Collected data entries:
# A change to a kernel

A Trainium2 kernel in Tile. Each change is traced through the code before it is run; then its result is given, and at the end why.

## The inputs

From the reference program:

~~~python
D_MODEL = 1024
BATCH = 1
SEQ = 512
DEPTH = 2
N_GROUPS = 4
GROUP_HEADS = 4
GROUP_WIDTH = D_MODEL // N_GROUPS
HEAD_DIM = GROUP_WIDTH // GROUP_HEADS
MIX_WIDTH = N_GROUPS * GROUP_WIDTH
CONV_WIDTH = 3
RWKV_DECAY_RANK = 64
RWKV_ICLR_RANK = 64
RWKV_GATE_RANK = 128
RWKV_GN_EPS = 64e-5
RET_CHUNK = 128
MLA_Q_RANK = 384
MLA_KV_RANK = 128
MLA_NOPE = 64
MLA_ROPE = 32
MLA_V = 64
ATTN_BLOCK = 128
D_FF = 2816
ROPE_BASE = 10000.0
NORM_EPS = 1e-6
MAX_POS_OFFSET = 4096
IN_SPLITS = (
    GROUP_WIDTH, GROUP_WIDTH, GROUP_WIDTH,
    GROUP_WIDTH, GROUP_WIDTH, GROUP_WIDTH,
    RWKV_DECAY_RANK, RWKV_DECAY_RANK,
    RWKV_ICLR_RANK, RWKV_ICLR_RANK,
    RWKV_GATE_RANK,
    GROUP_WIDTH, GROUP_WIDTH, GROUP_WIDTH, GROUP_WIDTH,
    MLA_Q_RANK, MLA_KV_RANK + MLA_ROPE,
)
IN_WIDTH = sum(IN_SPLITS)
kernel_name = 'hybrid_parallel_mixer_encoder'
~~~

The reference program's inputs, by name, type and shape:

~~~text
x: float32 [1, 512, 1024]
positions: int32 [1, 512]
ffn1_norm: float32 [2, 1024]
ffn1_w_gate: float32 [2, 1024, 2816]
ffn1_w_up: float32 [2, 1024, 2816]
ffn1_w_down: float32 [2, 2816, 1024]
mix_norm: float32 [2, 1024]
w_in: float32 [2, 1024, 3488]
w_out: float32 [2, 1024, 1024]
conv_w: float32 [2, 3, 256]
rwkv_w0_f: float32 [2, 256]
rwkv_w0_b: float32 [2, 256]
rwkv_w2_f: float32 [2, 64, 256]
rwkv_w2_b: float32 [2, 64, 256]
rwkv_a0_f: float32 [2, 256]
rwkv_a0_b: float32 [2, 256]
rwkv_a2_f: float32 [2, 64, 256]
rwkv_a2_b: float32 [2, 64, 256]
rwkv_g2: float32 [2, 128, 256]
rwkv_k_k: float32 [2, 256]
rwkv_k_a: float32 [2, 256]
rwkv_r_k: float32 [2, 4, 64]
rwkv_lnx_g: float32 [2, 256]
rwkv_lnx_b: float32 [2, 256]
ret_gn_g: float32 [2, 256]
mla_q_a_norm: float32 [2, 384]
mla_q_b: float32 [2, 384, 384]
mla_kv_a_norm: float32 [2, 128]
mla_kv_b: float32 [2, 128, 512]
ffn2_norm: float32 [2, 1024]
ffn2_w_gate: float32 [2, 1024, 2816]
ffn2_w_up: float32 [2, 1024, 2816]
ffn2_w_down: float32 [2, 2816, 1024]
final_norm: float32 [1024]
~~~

Exercise instructions:
Among the records above, a stretch begins at the line containing "kernel_name = 'hybrid_parallel_mixer_encoder'" and ends at the line containing "w_out: float32 [2, 1024, 1024]". Restate that stretch word for word, and nothing else.

Exercise output:
kernel_name = 'hybrid_parallel_mixer_encoder'
~~~

The reference program's inputs, by name, type and shape:

~~~text
x: float32 [1, 512, 1024]
positions: int32 [1, 512]
ffn1_norm: float32 [2, 1024]
ffn1_w_gate: float32 [2, 1024, 2816]
ffn1_w_up: float32 [2, 1024, 2816]
ffn1_w_down: float32 [2, 2816, 1024]
mix_norm: float32 [2, 1024]
w_in: float32 [2, 1024, 3488]
w_out: float32 [2, 1024, 1024]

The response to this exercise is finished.